**Task details**
Up to and including the line that contains "the squares: four", write out each line of the material from its first line, exactly.
[Records to process Boundary: Start]
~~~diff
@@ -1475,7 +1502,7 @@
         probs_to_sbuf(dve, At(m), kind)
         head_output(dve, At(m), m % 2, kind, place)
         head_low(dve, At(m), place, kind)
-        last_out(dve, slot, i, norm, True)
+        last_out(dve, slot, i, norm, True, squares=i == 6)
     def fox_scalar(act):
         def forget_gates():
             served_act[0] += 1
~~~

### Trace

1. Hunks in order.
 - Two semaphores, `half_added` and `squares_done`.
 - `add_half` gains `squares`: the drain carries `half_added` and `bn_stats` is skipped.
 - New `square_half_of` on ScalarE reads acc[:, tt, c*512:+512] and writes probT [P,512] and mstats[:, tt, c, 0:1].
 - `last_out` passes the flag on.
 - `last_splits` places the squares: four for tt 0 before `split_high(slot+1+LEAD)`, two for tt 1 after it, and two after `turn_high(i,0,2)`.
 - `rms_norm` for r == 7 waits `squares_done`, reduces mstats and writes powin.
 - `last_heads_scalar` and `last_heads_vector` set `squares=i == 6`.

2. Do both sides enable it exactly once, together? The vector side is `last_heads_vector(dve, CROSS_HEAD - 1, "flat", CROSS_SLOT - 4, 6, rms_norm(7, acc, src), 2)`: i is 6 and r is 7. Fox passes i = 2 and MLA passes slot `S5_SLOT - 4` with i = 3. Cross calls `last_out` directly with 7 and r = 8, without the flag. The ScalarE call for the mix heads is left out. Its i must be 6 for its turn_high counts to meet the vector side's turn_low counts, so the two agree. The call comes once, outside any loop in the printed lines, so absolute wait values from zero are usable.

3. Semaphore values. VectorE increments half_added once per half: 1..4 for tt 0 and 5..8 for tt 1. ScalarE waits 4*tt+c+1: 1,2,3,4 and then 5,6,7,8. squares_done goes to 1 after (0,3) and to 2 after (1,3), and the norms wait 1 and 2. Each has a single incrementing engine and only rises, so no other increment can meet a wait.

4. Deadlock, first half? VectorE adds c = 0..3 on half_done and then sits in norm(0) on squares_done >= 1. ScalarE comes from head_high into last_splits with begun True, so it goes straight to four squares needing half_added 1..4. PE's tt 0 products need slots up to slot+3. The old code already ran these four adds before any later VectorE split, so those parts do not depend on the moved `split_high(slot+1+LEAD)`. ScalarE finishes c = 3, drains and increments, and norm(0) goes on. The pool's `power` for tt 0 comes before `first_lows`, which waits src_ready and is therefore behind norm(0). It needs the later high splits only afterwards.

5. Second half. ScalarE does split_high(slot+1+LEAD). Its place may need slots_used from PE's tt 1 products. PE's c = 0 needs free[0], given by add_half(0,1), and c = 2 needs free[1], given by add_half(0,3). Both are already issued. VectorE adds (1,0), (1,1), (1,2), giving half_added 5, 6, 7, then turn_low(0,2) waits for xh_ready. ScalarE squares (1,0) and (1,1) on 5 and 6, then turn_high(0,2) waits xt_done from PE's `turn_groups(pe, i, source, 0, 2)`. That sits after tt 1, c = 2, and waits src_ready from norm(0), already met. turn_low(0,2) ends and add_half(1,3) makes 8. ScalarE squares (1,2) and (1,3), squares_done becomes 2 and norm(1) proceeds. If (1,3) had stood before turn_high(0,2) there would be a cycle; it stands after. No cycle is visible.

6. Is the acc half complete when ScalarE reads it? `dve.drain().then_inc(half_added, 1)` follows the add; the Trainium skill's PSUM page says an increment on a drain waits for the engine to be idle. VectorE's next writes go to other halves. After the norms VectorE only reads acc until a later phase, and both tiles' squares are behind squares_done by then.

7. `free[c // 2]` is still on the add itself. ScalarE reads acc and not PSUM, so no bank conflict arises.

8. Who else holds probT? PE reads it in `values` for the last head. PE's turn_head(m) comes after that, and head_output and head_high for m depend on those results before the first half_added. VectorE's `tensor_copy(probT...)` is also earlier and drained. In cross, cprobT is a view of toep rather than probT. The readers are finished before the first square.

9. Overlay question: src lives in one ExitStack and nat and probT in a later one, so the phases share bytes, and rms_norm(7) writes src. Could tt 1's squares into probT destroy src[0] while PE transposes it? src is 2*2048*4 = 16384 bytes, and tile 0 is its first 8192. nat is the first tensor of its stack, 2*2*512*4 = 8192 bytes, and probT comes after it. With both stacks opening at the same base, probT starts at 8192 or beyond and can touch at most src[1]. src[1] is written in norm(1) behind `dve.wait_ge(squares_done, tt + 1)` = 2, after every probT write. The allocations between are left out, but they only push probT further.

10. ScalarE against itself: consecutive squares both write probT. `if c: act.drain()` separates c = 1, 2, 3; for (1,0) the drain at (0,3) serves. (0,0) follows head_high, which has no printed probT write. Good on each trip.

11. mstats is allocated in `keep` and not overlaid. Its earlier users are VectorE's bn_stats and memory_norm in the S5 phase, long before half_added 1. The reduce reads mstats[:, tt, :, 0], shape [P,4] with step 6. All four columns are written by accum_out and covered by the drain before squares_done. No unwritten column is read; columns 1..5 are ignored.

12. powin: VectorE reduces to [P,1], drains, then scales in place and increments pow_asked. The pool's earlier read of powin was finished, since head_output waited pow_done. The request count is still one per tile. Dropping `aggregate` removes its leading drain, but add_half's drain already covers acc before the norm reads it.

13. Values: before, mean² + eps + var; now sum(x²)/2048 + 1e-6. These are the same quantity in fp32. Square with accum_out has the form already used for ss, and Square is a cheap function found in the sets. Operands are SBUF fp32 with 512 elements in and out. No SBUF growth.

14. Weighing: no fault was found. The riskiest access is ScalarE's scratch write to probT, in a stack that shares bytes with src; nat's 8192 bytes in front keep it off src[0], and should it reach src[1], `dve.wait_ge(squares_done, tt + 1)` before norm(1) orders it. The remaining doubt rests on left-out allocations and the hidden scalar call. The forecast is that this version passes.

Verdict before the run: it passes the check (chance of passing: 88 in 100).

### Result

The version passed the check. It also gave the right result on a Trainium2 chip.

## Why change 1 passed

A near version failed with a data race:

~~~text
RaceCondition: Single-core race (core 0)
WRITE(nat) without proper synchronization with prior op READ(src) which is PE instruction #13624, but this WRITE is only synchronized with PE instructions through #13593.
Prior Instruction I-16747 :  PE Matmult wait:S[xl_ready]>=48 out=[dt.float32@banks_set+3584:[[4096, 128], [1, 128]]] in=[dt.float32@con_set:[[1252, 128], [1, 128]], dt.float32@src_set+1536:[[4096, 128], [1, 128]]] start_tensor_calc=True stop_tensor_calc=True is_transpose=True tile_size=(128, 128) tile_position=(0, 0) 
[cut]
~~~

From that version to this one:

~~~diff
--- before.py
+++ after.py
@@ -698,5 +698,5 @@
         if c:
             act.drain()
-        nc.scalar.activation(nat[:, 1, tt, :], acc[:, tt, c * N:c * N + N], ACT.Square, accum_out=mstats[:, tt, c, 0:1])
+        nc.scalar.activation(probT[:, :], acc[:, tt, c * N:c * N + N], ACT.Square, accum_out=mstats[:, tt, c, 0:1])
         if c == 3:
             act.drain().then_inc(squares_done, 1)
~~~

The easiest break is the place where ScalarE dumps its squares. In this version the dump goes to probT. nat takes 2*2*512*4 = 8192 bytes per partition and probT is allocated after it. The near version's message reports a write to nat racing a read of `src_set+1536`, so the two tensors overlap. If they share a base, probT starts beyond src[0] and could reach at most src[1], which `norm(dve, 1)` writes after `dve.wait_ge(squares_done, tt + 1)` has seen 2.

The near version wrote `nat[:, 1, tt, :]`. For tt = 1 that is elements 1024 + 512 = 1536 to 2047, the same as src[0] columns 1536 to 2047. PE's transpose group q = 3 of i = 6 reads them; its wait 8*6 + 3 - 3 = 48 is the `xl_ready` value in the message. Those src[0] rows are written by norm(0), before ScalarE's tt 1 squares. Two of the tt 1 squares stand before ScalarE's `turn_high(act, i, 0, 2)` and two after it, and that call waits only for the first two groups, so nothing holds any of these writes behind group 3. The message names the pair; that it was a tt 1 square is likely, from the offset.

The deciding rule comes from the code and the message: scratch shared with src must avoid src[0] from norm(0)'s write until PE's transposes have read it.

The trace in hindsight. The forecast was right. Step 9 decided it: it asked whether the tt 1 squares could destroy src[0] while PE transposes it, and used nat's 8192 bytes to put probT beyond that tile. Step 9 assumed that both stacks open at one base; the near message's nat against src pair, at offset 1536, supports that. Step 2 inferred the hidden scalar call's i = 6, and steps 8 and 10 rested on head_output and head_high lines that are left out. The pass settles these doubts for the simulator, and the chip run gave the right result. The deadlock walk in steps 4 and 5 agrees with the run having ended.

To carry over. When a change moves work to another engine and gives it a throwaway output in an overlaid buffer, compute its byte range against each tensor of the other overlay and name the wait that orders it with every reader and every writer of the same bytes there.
[Records to process Boundary: End]
**Expected output**
~~~diff
@@ -1475,7 +1502,7 @@
         probs_to_sbuf(dve, At(m), kind)
         head_output(dve, At(m), m % 2, kind, place)
         head_low(dve, At(m), place, kind)
-        last_out(dve, slot, i, norm, True)
+        last_out(dve, slot, i, norm, True, squares=i == 6)
     def fox_scalar(act):
         def forget_gates():
             served_act[0] += 1
~~~

### Trace

1. Hunks in order.
 - Two semaphores, `half_added` and `squares_done`.
 - `add_half` gains `squares`: the drain carries `half_added` and `bn_stats` is skipped.
 - New `square_half_of` on ScalarE reads acc[:, tt, c*512:+512] and writes probT [P,512] and mstats[:, tt, c, 0:1].
 - `last_out` passes the flag on.
 - `last_splits` places the squares: four for tt 0 before `split_high(slot+1+LEAD)`, two for tt 1 after it, and two after `turn_high(i,0,2)`.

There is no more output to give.